*** The records ***

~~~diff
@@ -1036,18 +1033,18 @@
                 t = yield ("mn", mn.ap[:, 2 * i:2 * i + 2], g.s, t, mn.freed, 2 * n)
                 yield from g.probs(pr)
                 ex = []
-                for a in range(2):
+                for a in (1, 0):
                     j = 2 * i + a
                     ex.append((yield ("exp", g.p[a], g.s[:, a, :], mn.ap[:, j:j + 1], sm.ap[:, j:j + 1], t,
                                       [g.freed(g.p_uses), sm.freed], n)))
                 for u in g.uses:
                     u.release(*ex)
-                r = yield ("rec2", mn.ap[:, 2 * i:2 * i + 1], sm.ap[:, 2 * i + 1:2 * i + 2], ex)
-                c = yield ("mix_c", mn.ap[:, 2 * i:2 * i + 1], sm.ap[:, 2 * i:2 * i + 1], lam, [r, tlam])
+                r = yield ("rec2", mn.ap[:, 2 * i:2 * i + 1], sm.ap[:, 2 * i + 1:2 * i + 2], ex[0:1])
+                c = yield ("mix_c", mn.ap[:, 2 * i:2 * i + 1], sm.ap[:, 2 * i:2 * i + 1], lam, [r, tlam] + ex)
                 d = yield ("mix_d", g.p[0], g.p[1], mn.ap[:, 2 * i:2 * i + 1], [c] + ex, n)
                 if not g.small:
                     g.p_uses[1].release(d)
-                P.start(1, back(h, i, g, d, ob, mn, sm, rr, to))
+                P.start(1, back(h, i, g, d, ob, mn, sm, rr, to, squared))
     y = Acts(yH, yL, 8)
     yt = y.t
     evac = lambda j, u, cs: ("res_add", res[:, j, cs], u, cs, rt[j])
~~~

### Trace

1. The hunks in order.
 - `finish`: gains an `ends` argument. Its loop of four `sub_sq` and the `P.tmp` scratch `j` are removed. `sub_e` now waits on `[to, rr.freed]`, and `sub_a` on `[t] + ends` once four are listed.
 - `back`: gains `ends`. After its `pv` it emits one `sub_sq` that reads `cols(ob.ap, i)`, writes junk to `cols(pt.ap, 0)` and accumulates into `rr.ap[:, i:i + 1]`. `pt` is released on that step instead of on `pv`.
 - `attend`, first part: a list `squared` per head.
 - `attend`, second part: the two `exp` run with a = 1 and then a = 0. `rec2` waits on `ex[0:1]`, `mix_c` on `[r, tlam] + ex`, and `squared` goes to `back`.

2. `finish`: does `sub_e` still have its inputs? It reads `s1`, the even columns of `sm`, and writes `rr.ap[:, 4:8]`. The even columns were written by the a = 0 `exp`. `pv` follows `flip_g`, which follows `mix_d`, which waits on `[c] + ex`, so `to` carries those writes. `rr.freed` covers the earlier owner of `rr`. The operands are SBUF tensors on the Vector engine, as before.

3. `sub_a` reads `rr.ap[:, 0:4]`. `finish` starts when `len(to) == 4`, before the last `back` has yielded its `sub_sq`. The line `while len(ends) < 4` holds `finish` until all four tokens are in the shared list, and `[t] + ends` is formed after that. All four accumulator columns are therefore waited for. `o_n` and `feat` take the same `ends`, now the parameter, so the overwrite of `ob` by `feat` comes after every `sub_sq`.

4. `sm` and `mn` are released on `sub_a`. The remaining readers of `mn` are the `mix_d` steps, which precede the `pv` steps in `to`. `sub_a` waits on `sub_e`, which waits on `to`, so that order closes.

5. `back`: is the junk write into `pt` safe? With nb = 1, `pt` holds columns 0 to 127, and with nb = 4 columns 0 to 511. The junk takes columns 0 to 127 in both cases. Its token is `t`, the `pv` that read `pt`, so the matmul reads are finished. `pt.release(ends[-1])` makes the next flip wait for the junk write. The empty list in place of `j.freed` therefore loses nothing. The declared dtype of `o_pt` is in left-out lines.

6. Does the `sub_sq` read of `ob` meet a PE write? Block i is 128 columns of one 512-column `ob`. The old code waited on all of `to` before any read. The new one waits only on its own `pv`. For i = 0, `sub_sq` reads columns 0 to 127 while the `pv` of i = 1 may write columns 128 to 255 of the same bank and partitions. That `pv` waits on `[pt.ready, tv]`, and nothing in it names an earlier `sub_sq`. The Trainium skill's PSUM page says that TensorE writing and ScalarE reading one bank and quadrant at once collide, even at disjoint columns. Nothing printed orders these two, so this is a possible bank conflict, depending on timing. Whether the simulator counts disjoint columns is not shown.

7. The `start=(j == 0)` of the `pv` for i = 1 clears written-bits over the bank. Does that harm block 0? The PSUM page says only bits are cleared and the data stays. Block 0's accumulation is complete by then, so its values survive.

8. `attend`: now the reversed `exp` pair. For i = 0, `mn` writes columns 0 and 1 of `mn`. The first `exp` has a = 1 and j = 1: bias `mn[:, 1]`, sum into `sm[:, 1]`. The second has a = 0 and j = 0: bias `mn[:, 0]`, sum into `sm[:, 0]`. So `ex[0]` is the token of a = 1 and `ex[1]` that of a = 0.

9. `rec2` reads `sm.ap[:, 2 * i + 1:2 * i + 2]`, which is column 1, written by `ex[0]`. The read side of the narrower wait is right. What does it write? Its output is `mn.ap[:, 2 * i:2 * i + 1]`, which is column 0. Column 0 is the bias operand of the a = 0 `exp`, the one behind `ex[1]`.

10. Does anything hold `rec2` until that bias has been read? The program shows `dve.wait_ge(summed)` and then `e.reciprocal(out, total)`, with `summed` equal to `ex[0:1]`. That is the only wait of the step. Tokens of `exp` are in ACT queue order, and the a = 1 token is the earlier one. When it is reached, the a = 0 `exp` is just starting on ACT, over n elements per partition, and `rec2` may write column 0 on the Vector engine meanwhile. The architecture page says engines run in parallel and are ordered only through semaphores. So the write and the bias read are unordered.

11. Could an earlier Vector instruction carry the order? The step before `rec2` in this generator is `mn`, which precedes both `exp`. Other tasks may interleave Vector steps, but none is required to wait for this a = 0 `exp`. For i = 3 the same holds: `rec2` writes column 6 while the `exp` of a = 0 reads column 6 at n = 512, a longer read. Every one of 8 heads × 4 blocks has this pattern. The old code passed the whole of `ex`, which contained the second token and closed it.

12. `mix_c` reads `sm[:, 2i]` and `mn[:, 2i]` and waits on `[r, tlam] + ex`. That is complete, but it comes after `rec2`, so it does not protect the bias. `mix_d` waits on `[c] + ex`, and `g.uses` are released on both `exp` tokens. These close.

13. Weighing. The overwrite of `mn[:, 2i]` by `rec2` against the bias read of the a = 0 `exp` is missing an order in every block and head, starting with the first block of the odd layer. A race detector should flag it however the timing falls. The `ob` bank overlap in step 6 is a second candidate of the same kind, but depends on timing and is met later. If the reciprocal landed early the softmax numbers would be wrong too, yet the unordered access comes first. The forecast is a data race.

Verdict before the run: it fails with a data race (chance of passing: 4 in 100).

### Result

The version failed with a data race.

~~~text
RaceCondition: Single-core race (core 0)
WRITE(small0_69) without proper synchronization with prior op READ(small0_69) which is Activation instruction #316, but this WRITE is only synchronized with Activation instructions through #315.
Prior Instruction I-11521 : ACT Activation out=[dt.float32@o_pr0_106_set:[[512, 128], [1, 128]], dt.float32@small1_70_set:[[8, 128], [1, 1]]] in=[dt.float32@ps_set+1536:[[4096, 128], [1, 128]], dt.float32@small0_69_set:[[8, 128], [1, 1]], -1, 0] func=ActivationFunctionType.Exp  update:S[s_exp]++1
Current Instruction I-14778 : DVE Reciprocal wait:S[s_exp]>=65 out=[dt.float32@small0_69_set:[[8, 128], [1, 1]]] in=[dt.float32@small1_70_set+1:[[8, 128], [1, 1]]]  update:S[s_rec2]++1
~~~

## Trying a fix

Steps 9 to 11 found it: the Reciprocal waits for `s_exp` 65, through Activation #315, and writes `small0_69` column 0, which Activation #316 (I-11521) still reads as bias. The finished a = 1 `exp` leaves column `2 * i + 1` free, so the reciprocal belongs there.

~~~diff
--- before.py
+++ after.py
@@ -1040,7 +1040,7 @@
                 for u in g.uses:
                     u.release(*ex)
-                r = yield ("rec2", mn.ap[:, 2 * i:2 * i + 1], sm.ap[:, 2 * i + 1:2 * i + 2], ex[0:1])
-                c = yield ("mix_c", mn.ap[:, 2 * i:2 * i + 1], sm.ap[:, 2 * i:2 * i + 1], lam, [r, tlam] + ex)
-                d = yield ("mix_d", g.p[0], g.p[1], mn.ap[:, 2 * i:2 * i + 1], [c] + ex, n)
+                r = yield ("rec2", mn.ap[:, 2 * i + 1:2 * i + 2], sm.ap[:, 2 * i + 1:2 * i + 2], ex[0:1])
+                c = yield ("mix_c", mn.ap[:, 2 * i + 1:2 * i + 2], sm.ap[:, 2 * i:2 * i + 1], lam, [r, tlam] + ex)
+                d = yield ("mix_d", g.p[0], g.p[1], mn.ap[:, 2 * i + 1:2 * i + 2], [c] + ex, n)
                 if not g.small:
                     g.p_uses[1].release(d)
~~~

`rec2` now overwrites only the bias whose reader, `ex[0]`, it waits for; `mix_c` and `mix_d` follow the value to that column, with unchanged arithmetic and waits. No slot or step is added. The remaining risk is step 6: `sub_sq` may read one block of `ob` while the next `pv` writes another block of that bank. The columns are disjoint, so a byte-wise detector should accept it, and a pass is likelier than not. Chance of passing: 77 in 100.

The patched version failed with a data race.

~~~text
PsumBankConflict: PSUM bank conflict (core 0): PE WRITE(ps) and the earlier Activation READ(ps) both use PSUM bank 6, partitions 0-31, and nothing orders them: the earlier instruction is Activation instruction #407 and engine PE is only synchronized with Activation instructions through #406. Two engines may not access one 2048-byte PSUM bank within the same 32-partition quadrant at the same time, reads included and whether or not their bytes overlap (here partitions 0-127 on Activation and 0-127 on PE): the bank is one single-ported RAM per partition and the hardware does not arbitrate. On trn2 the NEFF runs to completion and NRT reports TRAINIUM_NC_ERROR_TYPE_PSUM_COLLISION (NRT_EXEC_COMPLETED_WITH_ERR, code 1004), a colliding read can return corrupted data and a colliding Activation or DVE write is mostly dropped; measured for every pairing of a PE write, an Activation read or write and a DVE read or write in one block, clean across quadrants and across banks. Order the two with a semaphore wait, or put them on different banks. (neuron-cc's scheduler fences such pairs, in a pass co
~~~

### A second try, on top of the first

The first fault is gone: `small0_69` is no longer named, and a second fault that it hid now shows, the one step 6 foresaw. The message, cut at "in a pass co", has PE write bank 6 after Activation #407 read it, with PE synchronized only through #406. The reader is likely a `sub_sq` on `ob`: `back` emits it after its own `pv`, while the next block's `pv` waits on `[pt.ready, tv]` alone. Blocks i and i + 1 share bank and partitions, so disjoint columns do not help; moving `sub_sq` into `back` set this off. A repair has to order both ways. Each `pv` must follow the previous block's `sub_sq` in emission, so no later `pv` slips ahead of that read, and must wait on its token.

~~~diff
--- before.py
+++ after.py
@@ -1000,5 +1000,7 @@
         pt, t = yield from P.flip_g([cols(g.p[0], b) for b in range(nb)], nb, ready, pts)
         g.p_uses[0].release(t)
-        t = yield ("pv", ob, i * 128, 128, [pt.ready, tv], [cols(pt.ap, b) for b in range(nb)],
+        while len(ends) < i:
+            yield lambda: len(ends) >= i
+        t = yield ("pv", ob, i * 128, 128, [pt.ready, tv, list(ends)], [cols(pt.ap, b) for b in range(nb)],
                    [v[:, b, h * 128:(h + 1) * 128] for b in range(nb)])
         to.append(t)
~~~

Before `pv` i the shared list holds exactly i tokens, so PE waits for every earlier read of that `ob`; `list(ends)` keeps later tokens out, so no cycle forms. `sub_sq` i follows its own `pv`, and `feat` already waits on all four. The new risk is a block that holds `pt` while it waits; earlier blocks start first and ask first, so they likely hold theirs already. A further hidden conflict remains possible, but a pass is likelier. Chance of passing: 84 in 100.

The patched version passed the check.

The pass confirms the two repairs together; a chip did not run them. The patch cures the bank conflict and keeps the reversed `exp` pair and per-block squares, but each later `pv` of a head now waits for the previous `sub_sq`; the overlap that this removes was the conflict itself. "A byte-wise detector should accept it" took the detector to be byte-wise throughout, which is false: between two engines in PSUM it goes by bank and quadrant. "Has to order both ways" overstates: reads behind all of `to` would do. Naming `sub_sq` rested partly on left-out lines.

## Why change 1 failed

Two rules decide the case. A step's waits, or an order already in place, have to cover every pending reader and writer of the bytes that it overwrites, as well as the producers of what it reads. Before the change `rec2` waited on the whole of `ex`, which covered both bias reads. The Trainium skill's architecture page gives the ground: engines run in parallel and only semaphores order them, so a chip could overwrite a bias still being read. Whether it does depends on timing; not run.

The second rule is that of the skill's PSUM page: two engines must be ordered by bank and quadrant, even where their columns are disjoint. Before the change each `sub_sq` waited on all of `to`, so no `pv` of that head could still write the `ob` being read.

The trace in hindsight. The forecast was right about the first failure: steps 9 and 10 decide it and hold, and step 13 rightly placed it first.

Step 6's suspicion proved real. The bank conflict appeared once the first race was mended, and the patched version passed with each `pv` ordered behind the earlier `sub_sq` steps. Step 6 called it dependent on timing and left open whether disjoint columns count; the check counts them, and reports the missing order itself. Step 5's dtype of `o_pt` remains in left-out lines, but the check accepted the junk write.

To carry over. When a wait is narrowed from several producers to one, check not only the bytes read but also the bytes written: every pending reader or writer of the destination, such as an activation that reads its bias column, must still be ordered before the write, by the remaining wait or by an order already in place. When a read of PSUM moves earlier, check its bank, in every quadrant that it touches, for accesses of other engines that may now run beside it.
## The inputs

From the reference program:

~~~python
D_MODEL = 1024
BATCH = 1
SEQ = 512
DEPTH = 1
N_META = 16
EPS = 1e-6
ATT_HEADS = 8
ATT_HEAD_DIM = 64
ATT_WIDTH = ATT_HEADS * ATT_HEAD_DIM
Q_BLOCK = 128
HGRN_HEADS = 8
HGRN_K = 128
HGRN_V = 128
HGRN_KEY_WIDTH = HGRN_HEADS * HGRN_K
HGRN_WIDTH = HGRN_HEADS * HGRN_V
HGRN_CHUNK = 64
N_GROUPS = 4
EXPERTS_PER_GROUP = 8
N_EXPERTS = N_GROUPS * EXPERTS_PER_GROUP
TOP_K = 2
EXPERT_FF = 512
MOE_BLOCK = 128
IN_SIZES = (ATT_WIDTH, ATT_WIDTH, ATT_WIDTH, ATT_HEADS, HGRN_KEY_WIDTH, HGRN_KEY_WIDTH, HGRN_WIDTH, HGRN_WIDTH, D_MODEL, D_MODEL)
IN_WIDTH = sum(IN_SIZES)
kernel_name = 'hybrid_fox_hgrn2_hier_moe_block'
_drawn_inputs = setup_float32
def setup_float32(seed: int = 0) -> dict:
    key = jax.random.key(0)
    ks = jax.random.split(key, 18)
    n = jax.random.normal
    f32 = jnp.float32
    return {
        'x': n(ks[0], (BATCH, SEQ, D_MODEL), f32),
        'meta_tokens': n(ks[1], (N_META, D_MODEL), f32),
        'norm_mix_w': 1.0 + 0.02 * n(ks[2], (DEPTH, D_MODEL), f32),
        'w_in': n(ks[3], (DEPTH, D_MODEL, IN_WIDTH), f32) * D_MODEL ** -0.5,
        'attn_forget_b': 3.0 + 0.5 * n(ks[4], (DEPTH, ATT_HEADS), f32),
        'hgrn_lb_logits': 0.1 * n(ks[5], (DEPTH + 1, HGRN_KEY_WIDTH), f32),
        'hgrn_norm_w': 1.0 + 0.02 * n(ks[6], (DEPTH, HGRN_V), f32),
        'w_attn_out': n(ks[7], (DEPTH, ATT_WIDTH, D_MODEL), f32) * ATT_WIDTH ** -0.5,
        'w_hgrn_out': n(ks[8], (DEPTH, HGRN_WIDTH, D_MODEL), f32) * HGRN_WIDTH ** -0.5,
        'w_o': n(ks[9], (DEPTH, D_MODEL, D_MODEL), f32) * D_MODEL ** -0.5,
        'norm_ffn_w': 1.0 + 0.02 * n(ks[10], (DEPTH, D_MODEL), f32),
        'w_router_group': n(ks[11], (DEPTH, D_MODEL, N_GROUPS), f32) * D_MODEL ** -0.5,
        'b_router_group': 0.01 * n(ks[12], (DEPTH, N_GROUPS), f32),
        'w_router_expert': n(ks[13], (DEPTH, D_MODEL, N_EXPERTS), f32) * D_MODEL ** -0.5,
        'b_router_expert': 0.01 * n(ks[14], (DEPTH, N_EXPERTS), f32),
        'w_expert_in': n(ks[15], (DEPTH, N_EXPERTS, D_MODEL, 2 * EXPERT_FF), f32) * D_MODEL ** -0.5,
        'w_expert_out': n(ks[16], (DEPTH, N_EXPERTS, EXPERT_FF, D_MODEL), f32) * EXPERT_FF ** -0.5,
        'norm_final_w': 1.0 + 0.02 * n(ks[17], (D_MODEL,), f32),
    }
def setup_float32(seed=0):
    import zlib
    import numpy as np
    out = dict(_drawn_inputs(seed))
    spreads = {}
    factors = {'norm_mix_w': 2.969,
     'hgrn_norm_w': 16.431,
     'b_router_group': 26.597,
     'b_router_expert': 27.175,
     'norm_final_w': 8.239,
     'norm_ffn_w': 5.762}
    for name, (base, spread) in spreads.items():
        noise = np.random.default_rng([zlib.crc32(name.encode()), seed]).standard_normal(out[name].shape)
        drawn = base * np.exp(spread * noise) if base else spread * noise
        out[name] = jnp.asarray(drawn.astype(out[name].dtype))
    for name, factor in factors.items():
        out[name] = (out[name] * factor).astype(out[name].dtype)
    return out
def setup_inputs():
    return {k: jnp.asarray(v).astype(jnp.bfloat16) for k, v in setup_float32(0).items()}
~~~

***
*** The records ***

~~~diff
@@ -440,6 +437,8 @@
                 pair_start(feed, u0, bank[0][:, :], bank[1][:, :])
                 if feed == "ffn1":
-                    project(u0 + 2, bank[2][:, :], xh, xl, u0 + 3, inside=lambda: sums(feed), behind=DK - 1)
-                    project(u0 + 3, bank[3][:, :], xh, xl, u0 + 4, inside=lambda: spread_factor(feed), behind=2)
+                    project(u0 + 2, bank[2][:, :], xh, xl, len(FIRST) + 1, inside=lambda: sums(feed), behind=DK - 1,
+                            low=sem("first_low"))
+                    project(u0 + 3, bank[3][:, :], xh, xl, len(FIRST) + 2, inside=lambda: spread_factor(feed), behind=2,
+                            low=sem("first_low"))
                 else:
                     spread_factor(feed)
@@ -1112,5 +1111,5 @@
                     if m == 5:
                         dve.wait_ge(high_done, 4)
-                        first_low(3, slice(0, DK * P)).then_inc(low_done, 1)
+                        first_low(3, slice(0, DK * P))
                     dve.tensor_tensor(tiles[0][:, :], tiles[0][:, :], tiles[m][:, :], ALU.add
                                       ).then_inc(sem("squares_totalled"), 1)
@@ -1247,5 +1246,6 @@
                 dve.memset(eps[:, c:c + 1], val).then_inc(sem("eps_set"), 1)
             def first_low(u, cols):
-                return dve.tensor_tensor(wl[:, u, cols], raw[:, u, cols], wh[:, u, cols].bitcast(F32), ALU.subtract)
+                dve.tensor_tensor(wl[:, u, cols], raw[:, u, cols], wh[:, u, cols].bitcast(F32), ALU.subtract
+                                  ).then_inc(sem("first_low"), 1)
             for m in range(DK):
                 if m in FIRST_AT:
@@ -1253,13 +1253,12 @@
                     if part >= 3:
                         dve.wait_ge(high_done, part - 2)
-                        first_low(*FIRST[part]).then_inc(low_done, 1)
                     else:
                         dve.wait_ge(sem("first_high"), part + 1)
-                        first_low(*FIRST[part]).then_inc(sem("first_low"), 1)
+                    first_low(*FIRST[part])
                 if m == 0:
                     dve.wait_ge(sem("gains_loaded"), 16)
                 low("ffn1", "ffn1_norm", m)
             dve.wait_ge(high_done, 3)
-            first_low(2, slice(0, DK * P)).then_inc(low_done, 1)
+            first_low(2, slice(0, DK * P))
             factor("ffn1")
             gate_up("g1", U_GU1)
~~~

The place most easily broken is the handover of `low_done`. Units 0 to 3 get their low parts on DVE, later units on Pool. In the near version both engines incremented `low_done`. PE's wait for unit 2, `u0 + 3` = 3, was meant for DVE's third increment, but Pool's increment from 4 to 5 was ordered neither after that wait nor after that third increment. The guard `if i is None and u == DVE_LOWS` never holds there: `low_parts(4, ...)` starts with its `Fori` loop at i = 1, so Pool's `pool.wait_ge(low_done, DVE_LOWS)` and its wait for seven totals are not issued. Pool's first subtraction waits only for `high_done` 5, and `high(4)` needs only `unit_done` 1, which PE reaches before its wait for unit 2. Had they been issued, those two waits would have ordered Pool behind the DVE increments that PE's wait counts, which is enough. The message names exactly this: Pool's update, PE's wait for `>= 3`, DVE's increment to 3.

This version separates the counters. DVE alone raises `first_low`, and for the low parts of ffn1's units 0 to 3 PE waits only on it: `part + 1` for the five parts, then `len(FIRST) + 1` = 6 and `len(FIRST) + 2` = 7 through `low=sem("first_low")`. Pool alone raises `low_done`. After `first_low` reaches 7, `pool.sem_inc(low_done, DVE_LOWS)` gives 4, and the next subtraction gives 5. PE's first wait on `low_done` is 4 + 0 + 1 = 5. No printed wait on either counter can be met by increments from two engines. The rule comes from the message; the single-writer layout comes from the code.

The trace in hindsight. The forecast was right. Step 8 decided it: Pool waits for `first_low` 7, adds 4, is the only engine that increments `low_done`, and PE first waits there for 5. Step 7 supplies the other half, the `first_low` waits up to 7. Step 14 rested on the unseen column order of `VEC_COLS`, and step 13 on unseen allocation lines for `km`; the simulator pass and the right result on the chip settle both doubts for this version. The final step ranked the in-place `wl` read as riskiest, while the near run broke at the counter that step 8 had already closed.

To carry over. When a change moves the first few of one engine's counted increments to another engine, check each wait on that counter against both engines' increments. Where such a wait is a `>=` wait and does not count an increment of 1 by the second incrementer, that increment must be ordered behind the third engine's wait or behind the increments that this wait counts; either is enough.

***
*** The records ***

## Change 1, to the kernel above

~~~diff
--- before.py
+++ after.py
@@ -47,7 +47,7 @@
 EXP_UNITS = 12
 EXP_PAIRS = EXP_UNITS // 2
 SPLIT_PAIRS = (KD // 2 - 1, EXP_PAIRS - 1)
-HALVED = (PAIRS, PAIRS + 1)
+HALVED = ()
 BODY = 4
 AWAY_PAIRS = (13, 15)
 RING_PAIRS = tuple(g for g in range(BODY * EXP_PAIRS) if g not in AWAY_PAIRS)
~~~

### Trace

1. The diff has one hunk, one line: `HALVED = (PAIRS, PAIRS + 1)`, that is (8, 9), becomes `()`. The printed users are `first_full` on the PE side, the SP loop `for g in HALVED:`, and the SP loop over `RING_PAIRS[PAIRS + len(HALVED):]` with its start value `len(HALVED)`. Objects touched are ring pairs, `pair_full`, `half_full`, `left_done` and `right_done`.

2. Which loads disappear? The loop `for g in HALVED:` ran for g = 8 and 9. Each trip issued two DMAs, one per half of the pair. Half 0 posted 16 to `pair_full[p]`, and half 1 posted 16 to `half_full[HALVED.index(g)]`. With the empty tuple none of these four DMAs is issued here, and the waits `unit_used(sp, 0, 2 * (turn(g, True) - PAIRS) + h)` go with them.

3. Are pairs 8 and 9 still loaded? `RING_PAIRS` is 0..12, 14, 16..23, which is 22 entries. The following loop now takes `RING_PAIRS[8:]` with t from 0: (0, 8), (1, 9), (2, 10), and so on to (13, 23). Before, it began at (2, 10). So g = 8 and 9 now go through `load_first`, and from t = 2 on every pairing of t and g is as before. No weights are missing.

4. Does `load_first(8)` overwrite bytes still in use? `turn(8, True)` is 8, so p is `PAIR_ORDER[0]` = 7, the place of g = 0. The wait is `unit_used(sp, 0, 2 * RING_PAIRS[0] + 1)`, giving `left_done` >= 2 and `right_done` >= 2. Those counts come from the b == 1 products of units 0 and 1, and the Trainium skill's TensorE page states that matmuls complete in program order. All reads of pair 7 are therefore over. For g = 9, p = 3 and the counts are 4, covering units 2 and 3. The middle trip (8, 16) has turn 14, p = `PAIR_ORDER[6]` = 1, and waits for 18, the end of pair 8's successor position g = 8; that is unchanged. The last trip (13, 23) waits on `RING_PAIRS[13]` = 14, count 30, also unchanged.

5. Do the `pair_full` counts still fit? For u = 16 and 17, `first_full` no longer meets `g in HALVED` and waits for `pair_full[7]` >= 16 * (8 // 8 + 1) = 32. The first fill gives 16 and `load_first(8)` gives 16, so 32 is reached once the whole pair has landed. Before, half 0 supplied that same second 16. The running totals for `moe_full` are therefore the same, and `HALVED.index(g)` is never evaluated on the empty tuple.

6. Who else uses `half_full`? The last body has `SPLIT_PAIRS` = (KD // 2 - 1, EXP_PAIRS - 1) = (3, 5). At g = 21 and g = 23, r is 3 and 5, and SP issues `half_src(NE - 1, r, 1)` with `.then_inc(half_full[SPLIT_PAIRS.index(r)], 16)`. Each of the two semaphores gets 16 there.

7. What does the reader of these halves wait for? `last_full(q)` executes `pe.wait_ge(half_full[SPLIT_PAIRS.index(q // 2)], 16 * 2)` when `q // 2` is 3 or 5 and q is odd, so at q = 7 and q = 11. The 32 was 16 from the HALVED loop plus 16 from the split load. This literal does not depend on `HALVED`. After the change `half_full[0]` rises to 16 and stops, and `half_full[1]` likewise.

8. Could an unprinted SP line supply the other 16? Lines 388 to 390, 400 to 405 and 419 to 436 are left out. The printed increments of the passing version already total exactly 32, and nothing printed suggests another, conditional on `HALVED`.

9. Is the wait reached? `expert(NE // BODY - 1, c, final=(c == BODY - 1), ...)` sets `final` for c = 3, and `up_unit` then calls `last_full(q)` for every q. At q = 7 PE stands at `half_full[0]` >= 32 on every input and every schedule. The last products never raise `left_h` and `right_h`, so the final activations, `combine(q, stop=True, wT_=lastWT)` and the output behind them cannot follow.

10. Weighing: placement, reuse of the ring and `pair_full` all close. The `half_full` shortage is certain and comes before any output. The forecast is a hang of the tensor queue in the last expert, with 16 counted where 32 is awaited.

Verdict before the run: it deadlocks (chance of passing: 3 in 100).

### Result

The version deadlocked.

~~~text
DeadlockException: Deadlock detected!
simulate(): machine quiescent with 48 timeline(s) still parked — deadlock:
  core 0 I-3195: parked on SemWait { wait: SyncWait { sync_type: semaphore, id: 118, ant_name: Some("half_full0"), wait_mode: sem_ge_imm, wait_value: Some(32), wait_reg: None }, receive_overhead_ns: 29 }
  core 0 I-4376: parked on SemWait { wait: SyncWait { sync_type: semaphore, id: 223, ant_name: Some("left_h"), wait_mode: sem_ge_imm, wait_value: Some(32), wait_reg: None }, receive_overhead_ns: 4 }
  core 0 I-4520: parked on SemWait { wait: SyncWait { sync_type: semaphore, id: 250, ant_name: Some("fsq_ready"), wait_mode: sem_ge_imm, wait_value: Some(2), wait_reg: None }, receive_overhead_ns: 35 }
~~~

***

Aim of the task: Within the listing above, the range opens at the line with "Verdict before the run: it fails" and closes at the line with "RaceCondition: Single-core race (core 0)". Reproduce exactly the lines of that range, including both ends.

Exercise answer:
Verdict before the run: it fails with a data race (chance of passing: 4 in 100).

### Result

The version failed with a data race.

~~~text
RaceCondition: Single-core race (core 0)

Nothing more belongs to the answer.